(Data entries)

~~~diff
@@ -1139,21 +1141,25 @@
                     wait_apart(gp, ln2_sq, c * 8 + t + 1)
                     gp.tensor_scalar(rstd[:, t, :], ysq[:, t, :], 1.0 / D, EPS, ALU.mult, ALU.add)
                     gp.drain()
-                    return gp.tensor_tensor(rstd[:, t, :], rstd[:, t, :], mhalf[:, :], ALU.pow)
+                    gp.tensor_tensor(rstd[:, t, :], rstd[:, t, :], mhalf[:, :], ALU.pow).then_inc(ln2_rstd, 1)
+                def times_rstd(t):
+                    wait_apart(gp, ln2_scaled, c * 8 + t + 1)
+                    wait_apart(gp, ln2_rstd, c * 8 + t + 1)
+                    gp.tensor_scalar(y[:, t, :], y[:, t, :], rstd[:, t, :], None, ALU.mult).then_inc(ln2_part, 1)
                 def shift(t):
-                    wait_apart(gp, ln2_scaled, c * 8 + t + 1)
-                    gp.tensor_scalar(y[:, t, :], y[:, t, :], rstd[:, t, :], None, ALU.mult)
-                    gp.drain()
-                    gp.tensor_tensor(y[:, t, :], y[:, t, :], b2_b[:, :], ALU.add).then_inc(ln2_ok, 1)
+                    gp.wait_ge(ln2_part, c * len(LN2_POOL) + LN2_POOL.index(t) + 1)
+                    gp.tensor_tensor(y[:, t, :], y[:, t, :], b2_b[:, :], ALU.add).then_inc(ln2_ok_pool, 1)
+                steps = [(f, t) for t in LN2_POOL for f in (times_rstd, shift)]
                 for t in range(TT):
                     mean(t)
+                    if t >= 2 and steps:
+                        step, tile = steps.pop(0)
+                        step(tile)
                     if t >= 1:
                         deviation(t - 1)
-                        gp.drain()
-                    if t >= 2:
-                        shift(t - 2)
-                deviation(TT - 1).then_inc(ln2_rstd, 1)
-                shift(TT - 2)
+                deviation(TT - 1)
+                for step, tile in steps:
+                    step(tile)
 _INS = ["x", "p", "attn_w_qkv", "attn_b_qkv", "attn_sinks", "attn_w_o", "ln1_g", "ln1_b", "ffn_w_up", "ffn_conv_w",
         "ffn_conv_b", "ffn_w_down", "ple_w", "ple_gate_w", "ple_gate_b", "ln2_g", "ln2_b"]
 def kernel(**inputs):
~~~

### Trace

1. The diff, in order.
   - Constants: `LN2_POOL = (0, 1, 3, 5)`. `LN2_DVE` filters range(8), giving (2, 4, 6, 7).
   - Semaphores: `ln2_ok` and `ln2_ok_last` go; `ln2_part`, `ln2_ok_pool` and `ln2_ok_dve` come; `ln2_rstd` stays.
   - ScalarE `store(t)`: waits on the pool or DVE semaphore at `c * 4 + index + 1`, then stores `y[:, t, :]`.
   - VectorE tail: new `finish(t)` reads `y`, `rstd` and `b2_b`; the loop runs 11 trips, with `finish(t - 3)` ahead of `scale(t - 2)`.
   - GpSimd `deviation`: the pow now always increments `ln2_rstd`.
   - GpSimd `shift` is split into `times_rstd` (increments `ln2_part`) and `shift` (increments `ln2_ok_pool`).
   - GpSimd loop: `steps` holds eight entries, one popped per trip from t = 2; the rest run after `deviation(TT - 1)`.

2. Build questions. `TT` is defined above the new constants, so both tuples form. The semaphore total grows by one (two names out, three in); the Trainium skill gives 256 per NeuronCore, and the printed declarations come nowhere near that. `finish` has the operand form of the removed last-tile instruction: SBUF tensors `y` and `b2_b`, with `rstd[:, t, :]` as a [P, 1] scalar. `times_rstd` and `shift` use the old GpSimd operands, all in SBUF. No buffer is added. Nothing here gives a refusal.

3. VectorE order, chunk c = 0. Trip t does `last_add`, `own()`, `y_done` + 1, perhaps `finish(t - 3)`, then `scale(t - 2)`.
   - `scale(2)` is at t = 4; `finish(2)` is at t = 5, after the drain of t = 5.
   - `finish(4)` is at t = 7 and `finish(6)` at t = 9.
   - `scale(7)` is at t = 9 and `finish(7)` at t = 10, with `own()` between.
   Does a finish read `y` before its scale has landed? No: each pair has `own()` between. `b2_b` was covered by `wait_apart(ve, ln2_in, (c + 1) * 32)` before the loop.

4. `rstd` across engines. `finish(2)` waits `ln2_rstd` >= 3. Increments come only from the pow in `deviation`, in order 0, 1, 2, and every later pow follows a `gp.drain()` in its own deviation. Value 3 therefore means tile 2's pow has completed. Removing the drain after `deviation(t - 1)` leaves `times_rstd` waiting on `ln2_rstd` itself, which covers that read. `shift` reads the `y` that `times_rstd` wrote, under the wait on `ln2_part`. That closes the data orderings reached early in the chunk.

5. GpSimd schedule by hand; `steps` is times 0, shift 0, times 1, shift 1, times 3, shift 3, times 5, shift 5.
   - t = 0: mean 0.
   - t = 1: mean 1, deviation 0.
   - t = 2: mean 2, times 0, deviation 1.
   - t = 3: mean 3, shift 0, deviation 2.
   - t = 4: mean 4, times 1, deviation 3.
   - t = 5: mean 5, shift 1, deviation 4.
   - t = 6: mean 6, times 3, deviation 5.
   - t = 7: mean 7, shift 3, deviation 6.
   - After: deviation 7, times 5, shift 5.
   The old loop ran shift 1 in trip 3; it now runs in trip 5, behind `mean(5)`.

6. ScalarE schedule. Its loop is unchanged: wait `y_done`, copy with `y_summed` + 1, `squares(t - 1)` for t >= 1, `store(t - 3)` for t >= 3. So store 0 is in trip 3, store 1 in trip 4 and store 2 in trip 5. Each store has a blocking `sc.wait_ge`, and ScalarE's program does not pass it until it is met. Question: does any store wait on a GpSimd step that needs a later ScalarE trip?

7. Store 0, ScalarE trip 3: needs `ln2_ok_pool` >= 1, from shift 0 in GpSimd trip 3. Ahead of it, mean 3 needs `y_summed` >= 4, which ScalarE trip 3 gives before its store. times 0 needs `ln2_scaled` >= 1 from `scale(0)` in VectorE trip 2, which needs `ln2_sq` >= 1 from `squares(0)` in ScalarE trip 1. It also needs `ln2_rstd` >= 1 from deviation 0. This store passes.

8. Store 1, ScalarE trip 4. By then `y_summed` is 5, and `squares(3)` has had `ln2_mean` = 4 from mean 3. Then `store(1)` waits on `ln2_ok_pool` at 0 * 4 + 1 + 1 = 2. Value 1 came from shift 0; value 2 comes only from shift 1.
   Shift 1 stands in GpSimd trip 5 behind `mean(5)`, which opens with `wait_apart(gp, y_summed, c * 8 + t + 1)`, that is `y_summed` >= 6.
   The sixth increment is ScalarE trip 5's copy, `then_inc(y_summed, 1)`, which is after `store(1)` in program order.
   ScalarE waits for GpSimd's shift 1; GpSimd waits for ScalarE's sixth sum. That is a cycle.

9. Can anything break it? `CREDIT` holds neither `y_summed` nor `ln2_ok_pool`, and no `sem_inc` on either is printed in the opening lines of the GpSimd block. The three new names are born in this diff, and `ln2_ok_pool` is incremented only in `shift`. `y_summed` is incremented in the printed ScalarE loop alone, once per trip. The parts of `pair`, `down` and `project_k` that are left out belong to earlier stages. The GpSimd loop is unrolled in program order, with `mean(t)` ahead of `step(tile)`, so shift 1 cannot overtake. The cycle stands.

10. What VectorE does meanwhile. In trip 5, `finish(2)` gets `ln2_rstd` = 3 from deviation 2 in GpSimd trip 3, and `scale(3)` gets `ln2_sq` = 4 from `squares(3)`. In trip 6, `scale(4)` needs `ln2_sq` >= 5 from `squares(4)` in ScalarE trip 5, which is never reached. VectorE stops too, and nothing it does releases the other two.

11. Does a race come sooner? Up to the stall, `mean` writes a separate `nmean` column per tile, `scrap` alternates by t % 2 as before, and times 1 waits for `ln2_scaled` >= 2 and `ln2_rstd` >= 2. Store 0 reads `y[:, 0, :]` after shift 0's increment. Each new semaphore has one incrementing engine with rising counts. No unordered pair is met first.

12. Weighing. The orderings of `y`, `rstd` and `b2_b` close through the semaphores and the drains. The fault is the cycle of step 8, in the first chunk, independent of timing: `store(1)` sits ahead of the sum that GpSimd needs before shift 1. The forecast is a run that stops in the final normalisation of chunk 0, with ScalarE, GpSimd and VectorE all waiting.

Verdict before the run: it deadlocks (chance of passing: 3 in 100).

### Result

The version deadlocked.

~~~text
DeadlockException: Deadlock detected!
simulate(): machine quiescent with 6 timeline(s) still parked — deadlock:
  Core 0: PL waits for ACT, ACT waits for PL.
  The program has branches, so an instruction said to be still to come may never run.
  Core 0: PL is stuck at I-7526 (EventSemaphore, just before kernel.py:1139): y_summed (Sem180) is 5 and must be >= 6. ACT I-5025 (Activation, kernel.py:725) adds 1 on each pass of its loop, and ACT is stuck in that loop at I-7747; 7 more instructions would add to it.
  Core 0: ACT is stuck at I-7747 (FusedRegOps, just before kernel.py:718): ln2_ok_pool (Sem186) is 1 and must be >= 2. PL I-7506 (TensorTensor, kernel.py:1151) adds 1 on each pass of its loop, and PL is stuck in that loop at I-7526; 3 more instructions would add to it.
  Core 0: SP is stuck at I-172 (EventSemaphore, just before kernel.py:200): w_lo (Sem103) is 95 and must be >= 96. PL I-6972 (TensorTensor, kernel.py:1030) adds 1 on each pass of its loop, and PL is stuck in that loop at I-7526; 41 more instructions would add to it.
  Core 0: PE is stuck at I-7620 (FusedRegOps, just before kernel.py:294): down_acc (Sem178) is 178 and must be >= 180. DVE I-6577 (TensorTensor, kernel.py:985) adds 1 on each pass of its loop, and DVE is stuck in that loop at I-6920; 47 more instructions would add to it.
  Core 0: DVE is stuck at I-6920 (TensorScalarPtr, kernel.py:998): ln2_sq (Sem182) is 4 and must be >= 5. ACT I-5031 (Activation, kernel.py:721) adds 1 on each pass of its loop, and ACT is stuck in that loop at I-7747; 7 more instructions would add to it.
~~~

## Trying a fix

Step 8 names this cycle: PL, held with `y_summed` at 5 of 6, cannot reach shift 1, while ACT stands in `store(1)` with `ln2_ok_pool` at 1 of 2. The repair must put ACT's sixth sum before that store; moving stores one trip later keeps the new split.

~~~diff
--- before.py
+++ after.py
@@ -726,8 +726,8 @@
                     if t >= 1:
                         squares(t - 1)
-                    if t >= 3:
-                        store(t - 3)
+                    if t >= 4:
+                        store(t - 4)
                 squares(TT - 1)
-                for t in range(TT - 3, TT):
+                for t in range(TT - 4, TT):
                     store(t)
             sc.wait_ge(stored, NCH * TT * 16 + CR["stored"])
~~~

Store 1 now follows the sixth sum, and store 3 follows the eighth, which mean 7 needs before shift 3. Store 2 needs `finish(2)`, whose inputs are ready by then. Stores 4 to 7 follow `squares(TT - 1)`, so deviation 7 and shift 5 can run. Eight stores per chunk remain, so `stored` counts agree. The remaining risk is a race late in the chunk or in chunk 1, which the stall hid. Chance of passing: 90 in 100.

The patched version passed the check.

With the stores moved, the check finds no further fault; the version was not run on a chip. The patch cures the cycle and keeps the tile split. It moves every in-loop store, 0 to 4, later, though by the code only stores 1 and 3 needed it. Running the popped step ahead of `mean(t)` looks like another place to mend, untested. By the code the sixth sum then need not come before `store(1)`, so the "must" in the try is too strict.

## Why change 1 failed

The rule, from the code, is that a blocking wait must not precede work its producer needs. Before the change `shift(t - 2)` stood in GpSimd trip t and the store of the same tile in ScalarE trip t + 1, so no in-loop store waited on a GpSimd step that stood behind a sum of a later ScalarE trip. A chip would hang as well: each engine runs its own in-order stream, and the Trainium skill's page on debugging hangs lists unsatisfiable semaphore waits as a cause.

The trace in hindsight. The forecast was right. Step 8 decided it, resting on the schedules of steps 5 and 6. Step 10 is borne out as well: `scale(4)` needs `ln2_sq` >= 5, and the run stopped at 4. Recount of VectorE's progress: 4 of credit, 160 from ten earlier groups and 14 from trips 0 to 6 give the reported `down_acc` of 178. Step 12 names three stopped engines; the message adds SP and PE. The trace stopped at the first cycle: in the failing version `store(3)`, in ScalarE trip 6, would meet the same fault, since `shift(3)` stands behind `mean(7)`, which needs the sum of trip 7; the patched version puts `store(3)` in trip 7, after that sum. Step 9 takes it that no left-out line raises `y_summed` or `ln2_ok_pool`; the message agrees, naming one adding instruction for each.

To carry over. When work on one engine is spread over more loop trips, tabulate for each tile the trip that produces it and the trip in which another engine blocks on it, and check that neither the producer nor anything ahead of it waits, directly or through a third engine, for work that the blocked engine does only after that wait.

Exercise aim
Please give again the lines above between the line holding "Shift 1 stands" and the line holding "11. Does a race", inclusive, exactly as they are and with nothing added.

Written response
   Shift 1 stands in GpSimd trip 5 behind `mean(5)`, which opens with `wait_apart(gp, y_summed, c * 8 + t + 1)`, that is `y_summed` >= 6.
   The sixth increment is ScalarE trip 5's copy, `then_inc(y_summed, 1)`, which is after `store(1)` in program order.
   ScalarE waits for GpSimd's shift 1; GpSimd waits for ScalarE's sixth sum. That is a cycle.

9. Can anything break it? `CREDIT` holds neither `y_summed` nor `ln2_ok_pool`, and no `sem_inc` on either is printed in the opening lines of the GpSimd block. The three new names are born in this diff, and `ln2_ok_pool` is incremented only in `shift`. `y_summed` is incremented in the printed ScalarE loop alone, once per trip. The parts of `pair`, `down` and `project_k` that are left out belong to earlier stages. The GpSimd loop is unrolled in program order, with `mean(t)` ahead of `step(tile)`, so shift 1 cannot overtake. The cycle stands.

10. What VectorE does meanwhile. In trip 5, `finish(2)` gets `ln2_rstd` = 3 from deviation 2 in GpSimd trip 3, and `scale(3)` gets `ln2_sq` = 4 from `squares(3)`. In trip 6, `scale(4)` needs `ln2_sq` >= 5 from `squares(4)` in ScalarE trip 5, which is never reached. VectorE stops too, and nothing it does releases the other two.

11. Does a race come sooner? Up to the stall, `mean` writes a separate `nmean` column per tile, `scrap` alternates by t % 2 as before, and times 1 waits for `ln2_scaled` >= 2 and `ln2_rstd` >= 2. Store 0 reads `y[:, 0, :]` after shift 0's increment. Each new semaphore has one incrementing engine with rising counts. No unordered pair is met first.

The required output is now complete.